WHAT TO DO -
In full and without edits, write out the data that follows.

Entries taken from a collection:
[Start of section]

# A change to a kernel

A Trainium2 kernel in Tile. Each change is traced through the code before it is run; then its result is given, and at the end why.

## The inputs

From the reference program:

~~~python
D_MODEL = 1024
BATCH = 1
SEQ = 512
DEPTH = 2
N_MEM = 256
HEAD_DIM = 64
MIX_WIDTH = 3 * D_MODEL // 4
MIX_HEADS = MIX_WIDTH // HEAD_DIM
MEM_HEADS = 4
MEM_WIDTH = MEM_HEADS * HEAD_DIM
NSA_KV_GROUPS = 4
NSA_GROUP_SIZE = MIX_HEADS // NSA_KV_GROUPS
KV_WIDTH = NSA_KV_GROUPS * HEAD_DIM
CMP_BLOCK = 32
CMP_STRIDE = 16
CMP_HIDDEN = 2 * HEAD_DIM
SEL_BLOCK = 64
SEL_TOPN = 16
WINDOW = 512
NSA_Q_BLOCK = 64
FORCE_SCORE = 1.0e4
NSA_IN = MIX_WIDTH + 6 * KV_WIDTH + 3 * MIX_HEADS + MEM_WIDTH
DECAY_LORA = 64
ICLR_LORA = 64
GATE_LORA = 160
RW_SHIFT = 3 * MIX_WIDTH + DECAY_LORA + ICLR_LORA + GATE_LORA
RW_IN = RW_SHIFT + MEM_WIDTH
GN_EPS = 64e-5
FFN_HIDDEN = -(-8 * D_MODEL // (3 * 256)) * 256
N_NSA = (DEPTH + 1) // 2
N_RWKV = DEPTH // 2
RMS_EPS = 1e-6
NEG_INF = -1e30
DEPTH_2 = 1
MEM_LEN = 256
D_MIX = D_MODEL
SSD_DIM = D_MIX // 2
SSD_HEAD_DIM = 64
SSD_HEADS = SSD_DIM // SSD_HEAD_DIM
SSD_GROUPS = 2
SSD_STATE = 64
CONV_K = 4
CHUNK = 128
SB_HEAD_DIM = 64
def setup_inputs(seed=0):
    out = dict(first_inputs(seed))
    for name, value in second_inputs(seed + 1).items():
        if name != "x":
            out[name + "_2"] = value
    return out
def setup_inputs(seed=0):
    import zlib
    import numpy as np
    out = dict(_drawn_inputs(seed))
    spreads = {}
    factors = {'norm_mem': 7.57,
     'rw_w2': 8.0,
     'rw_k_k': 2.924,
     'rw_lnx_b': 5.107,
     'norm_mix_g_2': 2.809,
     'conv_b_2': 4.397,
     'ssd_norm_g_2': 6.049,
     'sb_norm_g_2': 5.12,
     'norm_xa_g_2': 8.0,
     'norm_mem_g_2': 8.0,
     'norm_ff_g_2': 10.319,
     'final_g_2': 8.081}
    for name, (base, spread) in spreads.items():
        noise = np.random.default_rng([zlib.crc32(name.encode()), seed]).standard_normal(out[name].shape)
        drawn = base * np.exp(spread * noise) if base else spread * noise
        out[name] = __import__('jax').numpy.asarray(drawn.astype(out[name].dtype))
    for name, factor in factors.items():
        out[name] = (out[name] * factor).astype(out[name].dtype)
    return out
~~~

[End of section]

EXERCISE RESPONSE -
# A change to a kernel

A Trainium2 kernel in Tile. Each change is traced through the code before it is run; then its result is given, and at the end why.

## The inputs

From the reference program:

~~~python
D_MODEL = 1024
BATCH = 1
SEQ = 512
DEPTH = 2
N_MEM = 256
HEAD_DIM = 64
MIX_WIDTH = 3 * D_MODEL // 4
MIX_HEADS = MIX_WIDTH // HEAD_DIM
MEM_HEADS = 4
MEM_WIDTH = MEM_HEADS * HEAD_DIM
NSA_KV_GROUPS = 4
NSA_GROUP_SIZE = MIX_HEADS // NSA_KV_GROUPS
KV_WIDTH = NSA_KV_GROUPS * HEAD_DIM
CMP_BLOCK = 32
CMP_STRIDE = 16
CMP_HIDDEN = 2 * HEAD_DIM
SEL_BLOCK = 64
SEL_TOPN = 16
WINDOW = 512
NSA_Q_BLOCK = 64
FORCE_SCORE = 1.0e4
NSA_IN = MIX_WIDTH + 6 * KV_WIDTH + 3 * MIX_HEADS + MEM_WIDTH
DECAY_LORA = 64
ICLR_LORA = 64
GATE_LORA = 160
RW_SHIFT = 3 * MIX_WIDTH + DECAY_LORA + ICLR_LORA + GATE_LORA
RW_IN = RW_SHIFT + MEM_WIDTH
GN_EPS = 64e-5
FFN_HIDDEN = -(-8 * D_MODEL // (3 * 256)) * 256
N_NSA = (DEPTH + 1) // 2
N_RWKV = DEPTH // 2
RMS_EPS = 1e-6
NEG_INF = -1e30
DEPTH_2 = 1
MEM_LEN = 256
D_MIX = D_MODEL
SSD_DIM = D_MIX // 2
SSD_HEAD_DIM = 64
SSD_HEADS = SSD_DIM // SSD_HEAD_DIM
SSD_GROUPS = 2
SSD_STATE = 64
CONV_K = 4
CHUNK = 128
SB_HEAD_DIM = 64
def setup_inputs(seed=0):
    out = dict(first_inputs(seed))
    for name, value in second_inputs(seed + 1).items():
        if name != "x":
            out[name + "_2"] = value
    return out
def setup_inputs(seed=0):
    import zlib
    import numpy as np
    out = dict(_drawn_inputs(seed))
    spreads = {}
    factors = {'norm_mem': 7.57,
     'rw_w2': 8.0,
     'rw_k_k': 2.924,
     'rw_lnx_b': 5.107,
     'norm_mix_g_2': 2.809,
     'conv_b_2': 4.397,
     'ssd_norm_g_2': 6.049,
     'sb_norm_g_2': 5.12,
     'norm_xa_g_2': 8.0,
     'norm_mem_g_2': 8.0,
     'norm_ff_g_2': 10.319,
     'final_g_2': 8.081}
    for name, (base, spread) in spreads.items():
        noise = np.random.default_rng([zlib.crc32(name.encode()), seed]).standard_normal(out[name].shape)
        drawn = base * np.exp(spread * noise) if base else spread * noise
        out[name] = __import__('jax').numpy.asarray(drawn.astype(out[name].dtype))
    for name, factor in factors.items():
        out[name] = (out[name] * factor).astype(out[name].dtype)
    return out
~~~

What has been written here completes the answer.